__DIRECTIONS FOR THIS TASK__.
Print the records below exactly as they appear.

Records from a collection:
|---|

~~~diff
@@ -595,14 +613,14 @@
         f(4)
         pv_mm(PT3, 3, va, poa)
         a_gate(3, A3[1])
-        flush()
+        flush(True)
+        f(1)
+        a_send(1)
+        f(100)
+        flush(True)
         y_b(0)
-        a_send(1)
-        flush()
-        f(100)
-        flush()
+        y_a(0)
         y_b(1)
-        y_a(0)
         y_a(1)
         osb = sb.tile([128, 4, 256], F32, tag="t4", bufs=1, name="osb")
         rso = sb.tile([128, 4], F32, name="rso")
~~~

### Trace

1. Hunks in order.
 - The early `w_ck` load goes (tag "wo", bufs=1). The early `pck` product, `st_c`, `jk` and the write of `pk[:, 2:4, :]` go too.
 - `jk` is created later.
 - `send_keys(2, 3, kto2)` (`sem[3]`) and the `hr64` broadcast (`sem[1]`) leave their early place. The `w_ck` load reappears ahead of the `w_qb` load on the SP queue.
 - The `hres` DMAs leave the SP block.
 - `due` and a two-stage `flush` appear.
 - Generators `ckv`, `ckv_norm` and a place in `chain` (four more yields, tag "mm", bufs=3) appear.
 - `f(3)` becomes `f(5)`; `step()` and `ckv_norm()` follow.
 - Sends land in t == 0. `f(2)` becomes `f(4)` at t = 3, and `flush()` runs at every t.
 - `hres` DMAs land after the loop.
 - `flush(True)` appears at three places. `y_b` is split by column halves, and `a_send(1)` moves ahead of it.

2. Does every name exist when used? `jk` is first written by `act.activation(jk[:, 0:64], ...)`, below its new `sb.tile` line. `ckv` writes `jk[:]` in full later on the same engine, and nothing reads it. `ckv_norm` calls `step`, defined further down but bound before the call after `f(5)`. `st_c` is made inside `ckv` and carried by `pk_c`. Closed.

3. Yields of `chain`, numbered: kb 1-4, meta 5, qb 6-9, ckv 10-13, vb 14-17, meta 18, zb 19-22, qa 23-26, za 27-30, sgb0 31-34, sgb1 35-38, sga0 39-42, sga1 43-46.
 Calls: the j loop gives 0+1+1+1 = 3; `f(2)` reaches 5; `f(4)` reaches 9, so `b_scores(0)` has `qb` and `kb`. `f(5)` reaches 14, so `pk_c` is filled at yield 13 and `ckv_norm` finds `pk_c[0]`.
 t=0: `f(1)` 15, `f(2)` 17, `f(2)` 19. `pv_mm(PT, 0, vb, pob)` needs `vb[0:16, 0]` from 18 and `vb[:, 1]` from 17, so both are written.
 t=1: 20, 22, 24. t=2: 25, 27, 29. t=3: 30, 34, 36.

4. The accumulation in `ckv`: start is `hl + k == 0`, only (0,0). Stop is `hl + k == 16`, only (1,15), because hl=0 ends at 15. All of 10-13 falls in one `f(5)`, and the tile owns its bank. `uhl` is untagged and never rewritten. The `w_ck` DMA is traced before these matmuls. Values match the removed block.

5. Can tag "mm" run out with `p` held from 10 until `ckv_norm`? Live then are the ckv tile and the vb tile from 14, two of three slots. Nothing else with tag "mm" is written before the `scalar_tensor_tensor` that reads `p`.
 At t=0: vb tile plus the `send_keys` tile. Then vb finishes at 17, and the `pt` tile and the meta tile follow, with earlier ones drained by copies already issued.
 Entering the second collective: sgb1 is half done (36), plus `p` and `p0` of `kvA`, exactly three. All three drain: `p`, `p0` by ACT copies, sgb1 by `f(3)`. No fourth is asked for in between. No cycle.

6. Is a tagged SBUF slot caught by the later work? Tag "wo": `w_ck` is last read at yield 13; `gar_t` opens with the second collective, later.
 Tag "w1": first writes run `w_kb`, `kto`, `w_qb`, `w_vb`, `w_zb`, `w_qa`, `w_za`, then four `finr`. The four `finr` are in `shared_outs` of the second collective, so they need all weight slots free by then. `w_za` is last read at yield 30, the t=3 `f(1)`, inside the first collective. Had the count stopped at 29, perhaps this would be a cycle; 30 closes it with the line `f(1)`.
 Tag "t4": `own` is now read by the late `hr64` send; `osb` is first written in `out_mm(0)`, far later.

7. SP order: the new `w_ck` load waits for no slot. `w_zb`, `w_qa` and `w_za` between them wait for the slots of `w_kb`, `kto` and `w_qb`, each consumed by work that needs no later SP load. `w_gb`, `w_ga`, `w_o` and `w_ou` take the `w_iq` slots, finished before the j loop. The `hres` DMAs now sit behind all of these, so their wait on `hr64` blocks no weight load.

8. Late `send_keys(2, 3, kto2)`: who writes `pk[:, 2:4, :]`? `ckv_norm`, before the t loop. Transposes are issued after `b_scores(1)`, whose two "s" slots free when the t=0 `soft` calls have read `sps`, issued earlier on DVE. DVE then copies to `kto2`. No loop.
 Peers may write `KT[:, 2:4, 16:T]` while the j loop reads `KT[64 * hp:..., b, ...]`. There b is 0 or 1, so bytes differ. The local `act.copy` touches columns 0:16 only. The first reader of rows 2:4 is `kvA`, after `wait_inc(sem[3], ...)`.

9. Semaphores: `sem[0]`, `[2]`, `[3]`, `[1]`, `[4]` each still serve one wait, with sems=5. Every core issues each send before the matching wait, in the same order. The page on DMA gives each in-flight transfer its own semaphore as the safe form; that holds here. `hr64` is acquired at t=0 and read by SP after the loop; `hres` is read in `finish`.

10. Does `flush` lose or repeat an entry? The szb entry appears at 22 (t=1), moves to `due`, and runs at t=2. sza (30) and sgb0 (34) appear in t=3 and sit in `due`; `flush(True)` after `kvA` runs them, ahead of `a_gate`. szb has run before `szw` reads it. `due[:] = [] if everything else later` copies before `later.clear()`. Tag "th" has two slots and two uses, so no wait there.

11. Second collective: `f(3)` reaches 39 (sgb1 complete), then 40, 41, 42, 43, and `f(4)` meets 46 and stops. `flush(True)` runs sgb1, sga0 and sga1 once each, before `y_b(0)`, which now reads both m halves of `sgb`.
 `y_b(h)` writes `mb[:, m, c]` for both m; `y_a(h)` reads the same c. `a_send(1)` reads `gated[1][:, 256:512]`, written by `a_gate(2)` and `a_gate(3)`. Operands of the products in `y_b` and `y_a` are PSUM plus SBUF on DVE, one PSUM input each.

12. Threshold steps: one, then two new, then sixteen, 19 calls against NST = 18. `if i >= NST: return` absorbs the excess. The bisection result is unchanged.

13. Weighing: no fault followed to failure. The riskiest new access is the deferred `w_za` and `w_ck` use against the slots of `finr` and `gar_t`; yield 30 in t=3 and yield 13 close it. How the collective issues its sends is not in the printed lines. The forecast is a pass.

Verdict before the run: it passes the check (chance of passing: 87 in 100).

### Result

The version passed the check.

|---|

__OUTPUT FOR THIS TASK__.
~~~diff
@@ -595,14 +613,14 @@
         f(4)
         pv_mm(PT3, 3, va, poa)
         a_gate(3, A3[1])
-        flush()
+        flush(True)
+        f(1)
+        a_send(1)
+        f(100)
+        flush(True)
         y_b(0)
-        a_send(1)
-        flush()
-        f(100)
-        flush()
+        y_a(0)
         y_b(1)
-        y_a(0)
         y_a(1)
         osb = sb.tile([128, 4, 256], F32, tag="t4", bufs=1, name="osb")
         rso = sb.tile([128, 4], F32, name="rso")
~~~

### Trace

1. Hunks in order.
 - The early `w_ck` load goes (tag "wo", bufs=1). The early `pck` product, `st_c`, `jk` and the write of `pk[:, 2:4, :]` go too.
 - `jk` is created later.
 - `send_keys(2, 3, kto2)` (`sem[3]`) and the `hr64` broadcast (`sem[1]`) leave their early place. The `w_ck` load reappears ahead of the `w_qb` load on the SP queue.
 - The `hres` DMAs leave the SP block.
 - `due` and a two-stage `flush` appear.
 - Generators `ckv`, `ckv_norm` and a place in `chain` (four more yields, tag "mm", bufs=3) appear.
 - `f(3)` becomes `f(5)`; `step()` and `ckv_norm()` follow.
 - Sends land in t == 0. `f(2)` becomes `f(4)` at t = 3, and `flush()` runs at every t.
 - `hres` DMAs land after the loop.
 - `flush(True)` appears at three places. `y_b` is split by column halves, and `a_send(1)` moves ahead of it.

2. Does every name exist when used? `jk` is first written by `act.activation(jk[:, 0:64], ...)`, below its new `sb.tile` line. `ckv` writes `jk[:]` in full later on the same engine, and nothing reads it. `ckv_norm` calls `step`, defined further down but bound before the call after `f(5)`. `st_c` is made inside `ckv` and carried by `pk_c`. Closed.

3. Yields of `chain`, numbered: kb 1-4, meta 5, qb 6-9, ckv 10-13, vb 14-17, meta 18, zb 19-22, qa 23-26, za 27-30, sgb0 31-34, sgb1 35-38, sga0 39-42, sga1 43-46.
 Calls: the j loop gives 0+1+1+1 = 3; `f(2)` reaches 5; `f(4)` reaches 9, so `b_scores(0)` has `qb` and `kb`. `f(5)` reaches 14, so `pk_c` is filled at yield 13 and `ckv_norm` finds `pk_c[0]`.
 t=0: `f(1)` 15, `f(2)` 17, `f(2)` 19. `pv_mm(PT, 0, vb, pob)` needs `vb[0:16, 0]` from 18 and `vb[:, 1]` from 17, so both are written.
 t=1: 20, 22, 24. t=2: 25, 27, 29. t=3: 30, 34, 36.

4. The accumulation in `ckv`: start is `hl + k == 0`, only (0,0). Stop is `hl + k == 16`, only (1,15), because hl=0 ends at 15. All of 10-13 falls in one `f(5)`, and the tile owns its bank. `uhl` is untagged and never rewritten. The `w_ck` DMA is traced before these matmuls. Values match the removed block.

5. Can tag "mm" run out with `p` held from 10 until `ckv_norm`? Live then are the ckv tile and the vb tile from 14, two of three slots. Nothing else with tag "mm" is written before the `scalar_tensor_tensor` that reads `p`.
 At t=0: vb tile plus the `send_keys` tile. Then vb finishes at 17, and the `pt` tile and the meta tile follow, with earlier ones drained by copies already issued.
 Entering the second collective: sgb1 is half done (36), plus `p` and `p0` of `kvA`, exactly three. All three drain: `p`, `p0` by ACT copies, sgb1 by `f(3)`. No fourth is asked for in between. No cycle.

6. Is a tagged SBUF slot caught by the later work? Tag "wo": `w_ck` is last read at yield 13; `gar_t` opens with the second collective, later.
 Tag "w1": first writes run `w_kb`, `kto`, `w_qb`, `w_vb`, `w_zb`, `w_qa`, `w_za`, then four `finr`. The four `finr` are in `shared_outs` of the second collective, so they need all weight slots free by then. `w_za` is last read at yield 30, the t=3 `f(1)`, inside the first collective. Had the count stopped at 29, perhaps this would be a cycle; 30 closes it with the line `f(1)`.
 Tag "t4": `own` is now read by the late `hr64` send; `osb` is first written in `out_mm(0)`, far later.

7. SP order: the new `w_ck` load waits for no slot. `w_zb`, `w_qa` and `w_za` between them wait for the slots of `w_kb`, `kto` and `w_qb`, each consumed by work that needs no later SP load. `w_gb`, `w_ga`, `w_o` and `w_ou` take the `w_iq` slots, finished before the j loop. The `hres` DMAs now sit behind all of these, so their wait on `hr64` blocks no weight load.

8. Late `send_keys(2, 3, kto2)`: who writes `pk[:, 2:4, :]`? `ckv_norm`, before the t loop. Transposes are issued after `b_scores(1)`, whose two "s" slots free when the t=0 `soft` calls have read `sps`, issued earlier on DVE. DVE then copies to `kto2`. No loop.
 Peers may write `KT[:, 2:4, 16:T]` while the j loop reads `KT[64 * hp:..., b, ...]`. There b is 0 or 1, so bytes differ. The local `act.copy` touches columns 0:16 only. The first reader of rows 2:4 is `kvA`, after `wait_inc(sem[3], ...)`.

9. Semaphores: `sem[0]`, `[2]`, `[3]`, `[1]`, `[4]` each still serve one wait, with sems=5. Every core issues each send before the matching wait, in the same order. The page on DMA gives each in-flight transfer its own semaphore as the safe form; that holds here. `hr64` is acquired at t=0 and read by SP after the loop; `hres` is read in `finish`.

10. Does `flush` lose or repeat an entry? The szb entry appears at 22 (t=1), moves to `due`, and runs at t=2. sza (30) and sgb0 (34) appear in t=3 and sit in `due`; `flush(True)` after `kvA` runs them, ahead of `a_gate`. szb has run before `szw` reads it. `due[:] = [] if everything else later` copies before `later.clear()`. Tag "th" has two slots and two uses, so no wait there.

11. Second collective: `f(3)` reaches 39 (sgb1 complete), then 40, 41, 42, 43, and `f(4)` meets 46 and stops. `flush(True)` runs sgb1, sga0 and sga1 once each, before `y_b(0)`, which now reads both m halves of `sgb`.
 `y_b(h)` writes `mb[:, m, c]` for both m; `y_a(h)` reads the same c. `a_send(1)` reads `gated[1][:, 256:512]`, written by `a_gate(2)` and `a_gate(3)`. Operands of the products in `y_b` and `y_a` are PSUM plus SBUF on DVE, one PSUM input each.

12. Threshold steps: one, then two new, then sixteen, 19 calls against NST = 18. `if i >= NST: return` absorbs the excess. The bisection result is unchanged.

13. Weighing: no fault followed to failure. The riskiest new access is the deferred `w_za` and `w_ck` use against the slots of `finr` and `gar_t`; yield 30 in t=3 and yield 13 close it. How the collective issues its sends is not in the printed lines. The forecast is a pass.

Verdict before the run: it passes the check (chance of passing: 87 in 100).

### Result

The version passed the check.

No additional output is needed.